Go through the records and filter out every line lacking the word "dict"; copy the lines that remain.
--- START ---
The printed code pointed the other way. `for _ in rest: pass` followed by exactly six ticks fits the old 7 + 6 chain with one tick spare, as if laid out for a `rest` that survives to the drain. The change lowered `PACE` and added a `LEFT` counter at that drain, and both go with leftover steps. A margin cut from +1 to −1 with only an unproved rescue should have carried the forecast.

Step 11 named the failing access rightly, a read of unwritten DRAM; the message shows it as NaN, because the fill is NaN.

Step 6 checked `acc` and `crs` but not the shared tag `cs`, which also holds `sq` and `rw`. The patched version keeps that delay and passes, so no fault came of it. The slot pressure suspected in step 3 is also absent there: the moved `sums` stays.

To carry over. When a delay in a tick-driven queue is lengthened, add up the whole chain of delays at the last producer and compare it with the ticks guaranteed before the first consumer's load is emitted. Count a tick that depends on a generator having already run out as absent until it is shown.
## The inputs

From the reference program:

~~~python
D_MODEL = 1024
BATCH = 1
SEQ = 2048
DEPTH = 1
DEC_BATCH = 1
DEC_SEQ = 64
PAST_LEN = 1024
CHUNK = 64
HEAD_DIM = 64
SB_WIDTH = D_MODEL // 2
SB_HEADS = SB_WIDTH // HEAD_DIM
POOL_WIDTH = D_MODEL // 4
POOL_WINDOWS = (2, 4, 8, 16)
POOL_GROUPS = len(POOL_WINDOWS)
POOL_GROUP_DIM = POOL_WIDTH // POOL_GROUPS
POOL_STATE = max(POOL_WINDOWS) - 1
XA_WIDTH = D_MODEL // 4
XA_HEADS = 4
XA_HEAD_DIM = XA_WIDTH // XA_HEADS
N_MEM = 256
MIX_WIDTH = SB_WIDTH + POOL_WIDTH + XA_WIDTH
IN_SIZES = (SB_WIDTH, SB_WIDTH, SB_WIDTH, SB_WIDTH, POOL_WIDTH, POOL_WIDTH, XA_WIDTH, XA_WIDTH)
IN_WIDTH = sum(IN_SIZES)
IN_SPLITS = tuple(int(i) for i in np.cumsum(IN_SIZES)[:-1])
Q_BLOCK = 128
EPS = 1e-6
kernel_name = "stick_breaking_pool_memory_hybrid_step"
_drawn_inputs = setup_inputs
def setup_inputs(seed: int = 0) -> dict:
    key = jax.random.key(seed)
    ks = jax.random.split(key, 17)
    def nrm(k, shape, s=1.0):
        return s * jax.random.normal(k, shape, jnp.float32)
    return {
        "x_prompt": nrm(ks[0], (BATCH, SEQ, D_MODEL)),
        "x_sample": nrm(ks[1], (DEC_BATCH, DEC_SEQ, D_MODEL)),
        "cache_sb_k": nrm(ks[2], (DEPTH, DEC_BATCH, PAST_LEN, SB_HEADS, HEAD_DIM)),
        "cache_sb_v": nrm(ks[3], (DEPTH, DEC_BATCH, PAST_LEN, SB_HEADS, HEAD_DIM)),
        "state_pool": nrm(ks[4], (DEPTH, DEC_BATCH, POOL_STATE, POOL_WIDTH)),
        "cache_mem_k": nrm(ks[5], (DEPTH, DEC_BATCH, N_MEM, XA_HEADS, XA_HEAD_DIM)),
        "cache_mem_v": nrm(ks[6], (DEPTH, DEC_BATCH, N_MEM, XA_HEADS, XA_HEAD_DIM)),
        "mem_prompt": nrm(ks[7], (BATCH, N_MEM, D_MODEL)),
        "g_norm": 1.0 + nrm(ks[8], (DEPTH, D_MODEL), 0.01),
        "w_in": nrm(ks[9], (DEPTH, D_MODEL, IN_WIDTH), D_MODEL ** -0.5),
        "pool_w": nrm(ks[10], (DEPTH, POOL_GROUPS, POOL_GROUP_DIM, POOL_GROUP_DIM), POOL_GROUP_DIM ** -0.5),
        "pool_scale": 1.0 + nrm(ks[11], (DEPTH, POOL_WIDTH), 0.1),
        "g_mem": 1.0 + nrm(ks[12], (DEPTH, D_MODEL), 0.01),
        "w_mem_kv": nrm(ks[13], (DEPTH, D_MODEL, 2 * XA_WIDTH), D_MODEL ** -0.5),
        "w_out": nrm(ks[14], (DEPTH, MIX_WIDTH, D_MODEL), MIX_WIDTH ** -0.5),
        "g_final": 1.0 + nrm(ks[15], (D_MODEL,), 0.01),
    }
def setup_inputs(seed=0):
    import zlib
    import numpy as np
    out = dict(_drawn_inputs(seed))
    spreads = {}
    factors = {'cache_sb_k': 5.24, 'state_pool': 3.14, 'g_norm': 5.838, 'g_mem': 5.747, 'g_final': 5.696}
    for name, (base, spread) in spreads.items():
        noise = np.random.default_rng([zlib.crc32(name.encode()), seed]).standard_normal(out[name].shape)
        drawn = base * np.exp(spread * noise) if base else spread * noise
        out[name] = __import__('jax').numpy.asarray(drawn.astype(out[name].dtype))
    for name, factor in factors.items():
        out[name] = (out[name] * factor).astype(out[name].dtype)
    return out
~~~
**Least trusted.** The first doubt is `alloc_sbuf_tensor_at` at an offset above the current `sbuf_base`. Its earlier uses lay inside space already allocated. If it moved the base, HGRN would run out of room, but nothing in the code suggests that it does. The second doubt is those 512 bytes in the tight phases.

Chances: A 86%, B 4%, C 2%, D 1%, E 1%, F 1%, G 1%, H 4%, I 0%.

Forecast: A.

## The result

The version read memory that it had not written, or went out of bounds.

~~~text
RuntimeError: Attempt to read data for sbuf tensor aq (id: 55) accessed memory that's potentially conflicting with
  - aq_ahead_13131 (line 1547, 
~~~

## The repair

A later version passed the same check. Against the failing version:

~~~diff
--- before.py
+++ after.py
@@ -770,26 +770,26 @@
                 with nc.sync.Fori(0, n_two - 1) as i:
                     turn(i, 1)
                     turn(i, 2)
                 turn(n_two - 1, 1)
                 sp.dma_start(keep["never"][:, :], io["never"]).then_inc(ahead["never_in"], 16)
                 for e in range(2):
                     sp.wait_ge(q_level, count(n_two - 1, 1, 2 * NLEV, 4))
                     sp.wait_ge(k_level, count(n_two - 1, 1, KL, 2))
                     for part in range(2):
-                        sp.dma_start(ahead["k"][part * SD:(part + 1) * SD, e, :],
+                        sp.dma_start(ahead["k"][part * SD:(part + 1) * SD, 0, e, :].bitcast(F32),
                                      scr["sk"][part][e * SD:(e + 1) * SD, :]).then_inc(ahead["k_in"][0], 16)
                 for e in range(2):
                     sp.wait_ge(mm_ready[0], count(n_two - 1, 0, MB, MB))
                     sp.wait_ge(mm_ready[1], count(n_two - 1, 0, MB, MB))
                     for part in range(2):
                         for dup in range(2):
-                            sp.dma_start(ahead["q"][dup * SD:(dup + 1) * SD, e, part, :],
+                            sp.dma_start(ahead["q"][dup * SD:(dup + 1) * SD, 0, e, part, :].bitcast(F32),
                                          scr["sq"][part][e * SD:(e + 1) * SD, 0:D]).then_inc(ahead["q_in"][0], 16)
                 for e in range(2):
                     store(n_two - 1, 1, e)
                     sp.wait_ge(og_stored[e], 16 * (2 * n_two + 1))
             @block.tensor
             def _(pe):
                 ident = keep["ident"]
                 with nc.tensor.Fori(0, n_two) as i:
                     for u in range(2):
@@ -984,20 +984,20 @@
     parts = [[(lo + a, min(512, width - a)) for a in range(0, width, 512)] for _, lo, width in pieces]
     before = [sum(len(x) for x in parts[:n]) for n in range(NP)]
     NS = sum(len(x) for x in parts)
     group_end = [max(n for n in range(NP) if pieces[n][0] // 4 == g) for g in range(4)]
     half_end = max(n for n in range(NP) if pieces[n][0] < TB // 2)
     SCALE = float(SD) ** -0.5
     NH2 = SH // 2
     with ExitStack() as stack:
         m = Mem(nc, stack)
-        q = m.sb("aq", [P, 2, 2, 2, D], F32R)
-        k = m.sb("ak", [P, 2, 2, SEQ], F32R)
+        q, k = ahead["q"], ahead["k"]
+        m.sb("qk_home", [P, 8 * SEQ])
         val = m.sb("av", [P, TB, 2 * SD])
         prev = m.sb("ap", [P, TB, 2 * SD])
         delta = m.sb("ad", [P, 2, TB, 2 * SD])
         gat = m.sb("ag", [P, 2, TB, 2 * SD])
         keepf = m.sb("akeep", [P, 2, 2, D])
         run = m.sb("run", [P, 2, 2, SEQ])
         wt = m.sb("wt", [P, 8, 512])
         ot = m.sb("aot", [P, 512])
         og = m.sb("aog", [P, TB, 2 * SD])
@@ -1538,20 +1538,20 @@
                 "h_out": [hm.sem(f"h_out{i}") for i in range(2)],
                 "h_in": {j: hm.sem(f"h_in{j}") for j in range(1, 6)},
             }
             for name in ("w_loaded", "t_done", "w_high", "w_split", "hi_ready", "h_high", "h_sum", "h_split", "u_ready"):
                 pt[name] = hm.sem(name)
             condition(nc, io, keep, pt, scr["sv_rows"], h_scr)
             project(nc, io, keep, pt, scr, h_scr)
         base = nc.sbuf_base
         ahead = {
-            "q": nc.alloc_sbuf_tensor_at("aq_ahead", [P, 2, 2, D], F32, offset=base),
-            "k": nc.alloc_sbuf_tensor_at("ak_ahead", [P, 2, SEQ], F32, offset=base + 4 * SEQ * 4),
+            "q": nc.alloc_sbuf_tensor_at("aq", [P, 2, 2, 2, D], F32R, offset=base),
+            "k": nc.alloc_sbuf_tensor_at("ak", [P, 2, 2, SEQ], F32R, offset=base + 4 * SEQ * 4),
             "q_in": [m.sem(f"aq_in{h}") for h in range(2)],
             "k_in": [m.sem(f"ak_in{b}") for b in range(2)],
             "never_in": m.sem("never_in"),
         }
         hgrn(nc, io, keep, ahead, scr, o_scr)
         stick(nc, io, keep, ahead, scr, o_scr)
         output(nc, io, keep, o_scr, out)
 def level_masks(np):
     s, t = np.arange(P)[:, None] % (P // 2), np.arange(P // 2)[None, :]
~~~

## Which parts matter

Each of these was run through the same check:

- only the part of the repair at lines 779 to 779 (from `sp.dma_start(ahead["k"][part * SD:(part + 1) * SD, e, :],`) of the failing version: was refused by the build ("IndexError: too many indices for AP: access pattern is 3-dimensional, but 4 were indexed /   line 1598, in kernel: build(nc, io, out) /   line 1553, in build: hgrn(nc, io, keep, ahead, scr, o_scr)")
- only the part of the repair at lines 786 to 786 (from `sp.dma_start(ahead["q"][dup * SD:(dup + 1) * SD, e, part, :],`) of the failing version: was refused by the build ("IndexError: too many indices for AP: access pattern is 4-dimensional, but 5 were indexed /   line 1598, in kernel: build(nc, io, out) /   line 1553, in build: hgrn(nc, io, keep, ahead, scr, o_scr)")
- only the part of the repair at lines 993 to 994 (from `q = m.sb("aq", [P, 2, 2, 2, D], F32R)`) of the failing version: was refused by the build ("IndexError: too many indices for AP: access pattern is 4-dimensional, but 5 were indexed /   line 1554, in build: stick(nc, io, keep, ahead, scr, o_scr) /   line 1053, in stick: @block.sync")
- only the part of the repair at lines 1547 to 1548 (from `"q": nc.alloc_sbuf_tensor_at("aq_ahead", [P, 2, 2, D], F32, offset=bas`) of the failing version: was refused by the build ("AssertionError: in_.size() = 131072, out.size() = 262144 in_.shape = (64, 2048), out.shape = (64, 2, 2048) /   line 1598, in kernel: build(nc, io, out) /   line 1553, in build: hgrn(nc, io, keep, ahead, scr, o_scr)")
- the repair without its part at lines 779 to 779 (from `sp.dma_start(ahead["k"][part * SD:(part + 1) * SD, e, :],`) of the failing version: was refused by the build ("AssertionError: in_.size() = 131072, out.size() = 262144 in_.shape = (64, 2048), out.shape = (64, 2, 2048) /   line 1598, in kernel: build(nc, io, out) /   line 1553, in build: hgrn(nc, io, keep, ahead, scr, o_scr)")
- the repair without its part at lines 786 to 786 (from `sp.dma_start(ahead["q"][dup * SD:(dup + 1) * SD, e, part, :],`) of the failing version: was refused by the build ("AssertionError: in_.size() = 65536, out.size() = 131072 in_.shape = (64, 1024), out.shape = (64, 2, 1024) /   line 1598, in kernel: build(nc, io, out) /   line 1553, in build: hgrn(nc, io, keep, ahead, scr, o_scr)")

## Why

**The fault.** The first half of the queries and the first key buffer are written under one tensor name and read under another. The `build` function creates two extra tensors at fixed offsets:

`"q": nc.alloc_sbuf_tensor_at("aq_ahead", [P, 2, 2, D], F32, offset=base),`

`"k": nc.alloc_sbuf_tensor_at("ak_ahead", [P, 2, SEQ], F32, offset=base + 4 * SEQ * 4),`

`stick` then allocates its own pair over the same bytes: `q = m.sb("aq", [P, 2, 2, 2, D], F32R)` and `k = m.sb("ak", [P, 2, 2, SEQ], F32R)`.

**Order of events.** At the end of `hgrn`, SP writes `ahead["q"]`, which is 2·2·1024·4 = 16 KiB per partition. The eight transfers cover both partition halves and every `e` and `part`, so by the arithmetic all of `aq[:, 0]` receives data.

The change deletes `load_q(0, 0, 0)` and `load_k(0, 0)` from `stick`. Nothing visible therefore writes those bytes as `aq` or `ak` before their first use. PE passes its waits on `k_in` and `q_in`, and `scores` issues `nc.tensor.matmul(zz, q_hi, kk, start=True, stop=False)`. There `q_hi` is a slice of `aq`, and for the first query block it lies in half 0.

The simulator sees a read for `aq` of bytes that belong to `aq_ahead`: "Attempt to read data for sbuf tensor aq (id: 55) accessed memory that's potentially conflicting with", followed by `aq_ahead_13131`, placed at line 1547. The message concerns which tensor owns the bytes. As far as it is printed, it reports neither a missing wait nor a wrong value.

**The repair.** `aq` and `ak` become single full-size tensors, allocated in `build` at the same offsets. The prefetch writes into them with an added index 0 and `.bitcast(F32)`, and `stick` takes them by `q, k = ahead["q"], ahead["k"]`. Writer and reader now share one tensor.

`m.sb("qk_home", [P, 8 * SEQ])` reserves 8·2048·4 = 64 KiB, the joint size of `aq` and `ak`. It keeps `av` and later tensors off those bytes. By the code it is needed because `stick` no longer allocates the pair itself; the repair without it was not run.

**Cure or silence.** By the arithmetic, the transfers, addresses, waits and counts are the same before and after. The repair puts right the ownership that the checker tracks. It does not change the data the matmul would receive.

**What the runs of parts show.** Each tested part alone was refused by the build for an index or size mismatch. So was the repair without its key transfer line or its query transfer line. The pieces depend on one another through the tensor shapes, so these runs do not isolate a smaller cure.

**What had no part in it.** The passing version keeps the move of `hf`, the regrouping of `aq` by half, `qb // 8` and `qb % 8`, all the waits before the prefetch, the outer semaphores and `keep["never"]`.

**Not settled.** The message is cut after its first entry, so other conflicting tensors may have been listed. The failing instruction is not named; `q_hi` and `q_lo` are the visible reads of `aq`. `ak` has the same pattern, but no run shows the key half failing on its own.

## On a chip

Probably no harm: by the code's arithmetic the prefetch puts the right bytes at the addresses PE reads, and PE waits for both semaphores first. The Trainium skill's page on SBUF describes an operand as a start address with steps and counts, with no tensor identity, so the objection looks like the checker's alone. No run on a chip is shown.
--- END ---
_Written reply_
def setup_inputs(seed: int = 0) -> dict:
    out = dict(_drawn_inputs(seed))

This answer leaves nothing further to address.